■ Records to process
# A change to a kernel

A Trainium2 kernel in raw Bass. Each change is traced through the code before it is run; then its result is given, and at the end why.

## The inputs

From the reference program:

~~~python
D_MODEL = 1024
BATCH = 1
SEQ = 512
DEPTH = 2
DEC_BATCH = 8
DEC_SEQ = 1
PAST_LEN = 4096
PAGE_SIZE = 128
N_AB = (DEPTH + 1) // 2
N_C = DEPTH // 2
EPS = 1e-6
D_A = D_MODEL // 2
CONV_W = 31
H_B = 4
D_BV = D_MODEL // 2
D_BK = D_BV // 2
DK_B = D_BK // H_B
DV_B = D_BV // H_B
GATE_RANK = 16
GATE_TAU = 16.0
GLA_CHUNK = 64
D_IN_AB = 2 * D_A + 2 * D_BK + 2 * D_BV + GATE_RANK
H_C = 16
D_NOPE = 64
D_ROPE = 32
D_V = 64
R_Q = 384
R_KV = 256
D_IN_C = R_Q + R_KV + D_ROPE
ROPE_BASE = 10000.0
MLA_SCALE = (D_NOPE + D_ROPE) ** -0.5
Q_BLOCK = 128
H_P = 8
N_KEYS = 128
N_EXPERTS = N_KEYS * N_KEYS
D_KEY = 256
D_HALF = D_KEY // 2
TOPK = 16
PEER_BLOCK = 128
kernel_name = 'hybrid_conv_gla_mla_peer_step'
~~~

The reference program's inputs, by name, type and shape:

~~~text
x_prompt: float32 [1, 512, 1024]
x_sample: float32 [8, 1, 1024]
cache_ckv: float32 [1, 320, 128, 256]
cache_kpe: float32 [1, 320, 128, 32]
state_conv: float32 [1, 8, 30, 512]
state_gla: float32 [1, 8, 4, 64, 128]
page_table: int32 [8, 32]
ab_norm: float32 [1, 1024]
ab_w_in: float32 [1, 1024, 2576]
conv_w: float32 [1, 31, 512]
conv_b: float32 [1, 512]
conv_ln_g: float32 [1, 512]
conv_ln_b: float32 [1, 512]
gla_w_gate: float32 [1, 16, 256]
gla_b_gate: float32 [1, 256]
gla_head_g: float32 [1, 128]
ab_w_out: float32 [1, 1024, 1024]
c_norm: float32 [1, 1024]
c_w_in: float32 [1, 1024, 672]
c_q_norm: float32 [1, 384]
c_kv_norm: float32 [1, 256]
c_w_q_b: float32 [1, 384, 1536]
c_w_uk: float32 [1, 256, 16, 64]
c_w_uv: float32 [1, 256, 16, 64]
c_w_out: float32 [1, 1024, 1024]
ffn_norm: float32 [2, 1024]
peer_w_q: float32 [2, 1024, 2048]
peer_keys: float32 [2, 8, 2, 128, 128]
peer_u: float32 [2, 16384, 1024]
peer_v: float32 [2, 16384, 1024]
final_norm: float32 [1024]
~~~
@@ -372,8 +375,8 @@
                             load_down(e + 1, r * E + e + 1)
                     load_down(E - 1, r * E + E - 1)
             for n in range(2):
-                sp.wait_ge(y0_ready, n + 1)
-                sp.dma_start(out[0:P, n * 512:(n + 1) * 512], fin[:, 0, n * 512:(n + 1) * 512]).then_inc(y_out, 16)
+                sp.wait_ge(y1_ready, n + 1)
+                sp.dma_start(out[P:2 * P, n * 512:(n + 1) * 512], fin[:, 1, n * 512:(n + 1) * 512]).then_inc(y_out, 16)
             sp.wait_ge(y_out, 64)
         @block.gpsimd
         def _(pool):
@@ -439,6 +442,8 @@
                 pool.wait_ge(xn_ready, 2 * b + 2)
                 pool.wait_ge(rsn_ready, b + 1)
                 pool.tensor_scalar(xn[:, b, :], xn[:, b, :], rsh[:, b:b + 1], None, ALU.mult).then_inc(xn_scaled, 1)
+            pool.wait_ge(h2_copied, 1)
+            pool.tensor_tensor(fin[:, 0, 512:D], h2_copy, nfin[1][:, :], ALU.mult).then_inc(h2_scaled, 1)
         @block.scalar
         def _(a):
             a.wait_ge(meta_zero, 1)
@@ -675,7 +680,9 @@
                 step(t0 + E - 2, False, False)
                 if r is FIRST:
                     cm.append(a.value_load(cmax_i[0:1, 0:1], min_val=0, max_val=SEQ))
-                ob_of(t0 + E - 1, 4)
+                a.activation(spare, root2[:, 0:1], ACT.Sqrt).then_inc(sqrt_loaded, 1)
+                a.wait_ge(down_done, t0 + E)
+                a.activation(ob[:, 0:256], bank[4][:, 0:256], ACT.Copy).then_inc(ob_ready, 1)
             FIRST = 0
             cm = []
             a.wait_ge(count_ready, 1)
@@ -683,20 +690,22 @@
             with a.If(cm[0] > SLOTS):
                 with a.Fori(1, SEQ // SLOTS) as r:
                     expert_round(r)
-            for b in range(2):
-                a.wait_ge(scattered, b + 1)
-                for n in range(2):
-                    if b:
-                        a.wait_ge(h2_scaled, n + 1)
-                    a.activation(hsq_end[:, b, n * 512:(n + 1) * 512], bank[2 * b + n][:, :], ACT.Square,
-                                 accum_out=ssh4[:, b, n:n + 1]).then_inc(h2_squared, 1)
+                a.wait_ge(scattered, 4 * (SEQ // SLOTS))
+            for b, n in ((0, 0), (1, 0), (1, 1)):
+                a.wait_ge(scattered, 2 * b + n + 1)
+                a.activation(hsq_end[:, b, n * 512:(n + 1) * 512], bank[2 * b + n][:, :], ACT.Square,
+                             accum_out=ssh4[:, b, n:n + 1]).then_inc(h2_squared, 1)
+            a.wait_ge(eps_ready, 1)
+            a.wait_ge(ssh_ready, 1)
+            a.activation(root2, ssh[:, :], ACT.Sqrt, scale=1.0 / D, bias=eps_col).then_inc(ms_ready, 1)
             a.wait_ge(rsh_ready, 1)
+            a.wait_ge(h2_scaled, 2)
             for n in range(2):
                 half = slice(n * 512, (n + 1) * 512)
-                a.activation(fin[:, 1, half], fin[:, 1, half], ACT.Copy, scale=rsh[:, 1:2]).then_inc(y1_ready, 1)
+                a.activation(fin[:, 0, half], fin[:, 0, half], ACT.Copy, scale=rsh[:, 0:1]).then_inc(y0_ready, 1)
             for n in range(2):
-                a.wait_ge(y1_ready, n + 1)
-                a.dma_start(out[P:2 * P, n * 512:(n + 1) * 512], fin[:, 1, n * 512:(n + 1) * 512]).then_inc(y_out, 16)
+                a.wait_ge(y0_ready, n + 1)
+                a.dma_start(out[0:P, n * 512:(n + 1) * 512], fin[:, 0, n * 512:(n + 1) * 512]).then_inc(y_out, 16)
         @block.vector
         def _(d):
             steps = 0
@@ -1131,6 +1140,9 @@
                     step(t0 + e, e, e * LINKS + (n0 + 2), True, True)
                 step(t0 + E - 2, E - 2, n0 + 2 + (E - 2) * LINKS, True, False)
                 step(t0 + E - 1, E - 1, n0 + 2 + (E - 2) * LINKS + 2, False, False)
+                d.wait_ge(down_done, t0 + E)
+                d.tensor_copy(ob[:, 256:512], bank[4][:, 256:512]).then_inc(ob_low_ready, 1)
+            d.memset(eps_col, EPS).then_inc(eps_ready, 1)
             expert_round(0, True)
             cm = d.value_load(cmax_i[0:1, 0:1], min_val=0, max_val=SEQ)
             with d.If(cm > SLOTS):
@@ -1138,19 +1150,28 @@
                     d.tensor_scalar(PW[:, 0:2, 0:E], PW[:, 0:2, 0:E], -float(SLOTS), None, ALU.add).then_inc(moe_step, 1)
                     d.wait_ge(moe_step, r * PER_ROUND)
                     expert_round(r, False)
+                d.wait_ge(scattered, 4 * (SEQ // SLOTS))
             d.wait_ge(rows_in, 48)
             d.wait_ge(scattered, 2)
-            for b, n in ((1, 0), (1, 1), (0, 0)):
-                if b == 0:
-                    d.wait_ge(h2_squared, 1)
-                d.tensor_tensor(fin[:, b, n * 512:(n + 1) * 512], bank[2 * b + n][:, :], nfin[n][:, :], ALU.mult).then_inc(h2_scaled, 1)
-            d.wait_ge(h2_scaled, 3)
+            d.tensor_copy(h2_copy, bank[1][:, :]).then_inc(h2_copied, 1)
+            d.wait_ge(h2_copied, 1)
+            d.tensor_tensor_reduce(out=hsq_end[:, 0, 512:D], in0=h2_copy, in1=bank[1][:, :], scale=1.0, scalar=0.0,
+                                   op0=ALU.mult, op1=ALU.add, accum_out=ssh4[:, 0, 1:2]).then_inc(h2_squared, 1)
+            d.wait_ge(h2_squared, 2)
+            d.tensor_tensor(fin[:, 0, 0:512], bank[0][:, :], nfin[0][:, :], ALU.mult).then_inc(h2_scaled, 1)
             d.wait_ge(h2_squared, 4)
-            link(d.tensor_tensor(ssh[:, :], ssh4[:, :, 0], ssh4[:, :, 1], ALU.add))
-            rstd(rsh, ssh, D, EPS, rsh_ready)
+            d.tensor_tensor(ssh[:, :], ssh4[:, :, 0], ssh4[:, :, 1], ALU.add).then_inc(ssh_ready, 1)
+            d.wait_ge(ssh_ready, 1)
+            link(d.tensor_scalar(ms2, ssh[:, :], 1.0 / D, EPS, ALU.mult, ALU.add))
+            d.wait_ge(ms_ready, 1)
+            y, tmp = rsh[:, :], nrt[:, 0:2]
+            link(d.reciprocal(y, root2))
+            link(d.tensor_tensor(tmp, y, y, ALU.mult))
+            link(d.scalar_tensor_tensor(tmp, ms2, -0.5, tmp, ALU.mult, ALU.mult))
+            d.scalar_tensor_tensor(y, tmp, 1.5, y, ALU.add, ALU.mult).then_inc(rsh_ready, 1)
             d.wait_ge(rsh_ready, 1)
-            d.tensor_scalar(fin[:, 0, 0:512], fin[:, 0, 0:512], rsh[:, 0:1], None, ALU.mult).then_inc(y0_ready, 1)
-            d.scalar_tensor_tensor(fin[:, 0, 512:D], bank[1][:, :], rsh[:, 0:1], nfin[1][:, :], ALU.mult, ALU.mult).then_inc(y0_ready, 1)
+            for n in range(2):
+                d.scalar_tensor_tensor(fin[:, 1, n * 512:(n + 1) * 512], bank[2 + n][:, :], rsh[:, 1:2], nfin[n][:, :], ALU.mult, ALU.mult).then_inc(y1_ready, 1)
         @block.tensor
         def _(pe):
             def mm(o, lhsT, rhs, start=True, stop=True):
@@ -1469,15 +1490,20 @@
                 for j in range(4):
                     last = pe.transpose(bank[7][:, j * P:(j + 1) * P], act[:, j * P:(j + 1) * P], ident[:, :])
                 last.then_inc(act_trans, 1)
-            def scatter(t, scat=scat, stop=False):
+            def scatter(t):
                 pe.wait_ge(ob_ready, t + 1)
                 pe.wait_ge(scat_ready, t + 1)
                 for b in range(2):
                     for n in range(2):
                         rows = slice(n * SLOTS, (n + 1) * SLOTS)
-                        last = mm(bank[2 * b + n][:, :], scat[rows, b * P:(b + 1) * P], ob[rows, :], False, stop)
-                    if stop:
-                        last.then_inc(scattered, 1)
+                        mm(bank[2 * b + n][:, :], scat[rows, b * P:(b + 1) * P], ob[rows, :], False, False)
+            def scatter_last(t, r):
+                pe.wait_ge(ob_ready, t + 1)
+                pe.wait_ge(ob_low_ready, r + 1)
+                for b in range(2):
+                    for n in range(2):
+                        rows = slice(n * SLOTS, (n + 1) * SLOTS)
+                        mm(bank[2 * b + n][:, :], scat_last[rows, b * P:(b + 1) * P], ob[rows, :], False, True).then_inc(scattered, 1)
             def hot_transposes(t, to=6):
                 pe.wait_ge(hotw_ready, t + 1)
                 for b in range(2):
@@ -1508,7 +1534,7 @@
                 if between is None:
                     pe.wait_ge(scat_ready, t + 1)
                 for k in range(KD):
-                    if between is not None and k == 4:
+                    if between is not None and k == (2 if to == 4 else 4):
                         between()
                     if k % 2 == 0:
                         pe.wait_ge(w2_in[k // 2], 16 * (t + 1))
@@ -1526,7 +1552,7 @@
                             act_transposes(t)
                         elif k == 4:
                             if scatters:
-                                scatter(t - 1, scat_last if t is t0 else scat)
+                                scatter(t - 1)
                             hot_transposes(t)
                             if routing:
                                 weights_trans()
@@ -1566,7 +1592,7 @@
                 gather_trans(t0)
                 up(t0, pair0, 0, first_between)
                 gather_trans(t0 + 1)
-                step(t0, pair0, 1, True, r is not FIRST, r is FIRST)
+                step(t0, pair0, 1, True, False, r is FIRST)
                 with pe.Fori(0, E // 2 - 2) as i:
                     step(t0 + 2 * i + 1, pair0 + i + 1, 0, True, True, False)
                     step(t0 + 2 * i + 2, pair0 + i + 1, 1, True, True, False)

■ Task directions
Only lines containing the string "Fori" are needed. Pull each of them out of the records above.

■ The answer
                 with a.Fori(1, SEQ // SLOTS) as r:
                 with pe.Fori(0, E // 2 - 2) as i:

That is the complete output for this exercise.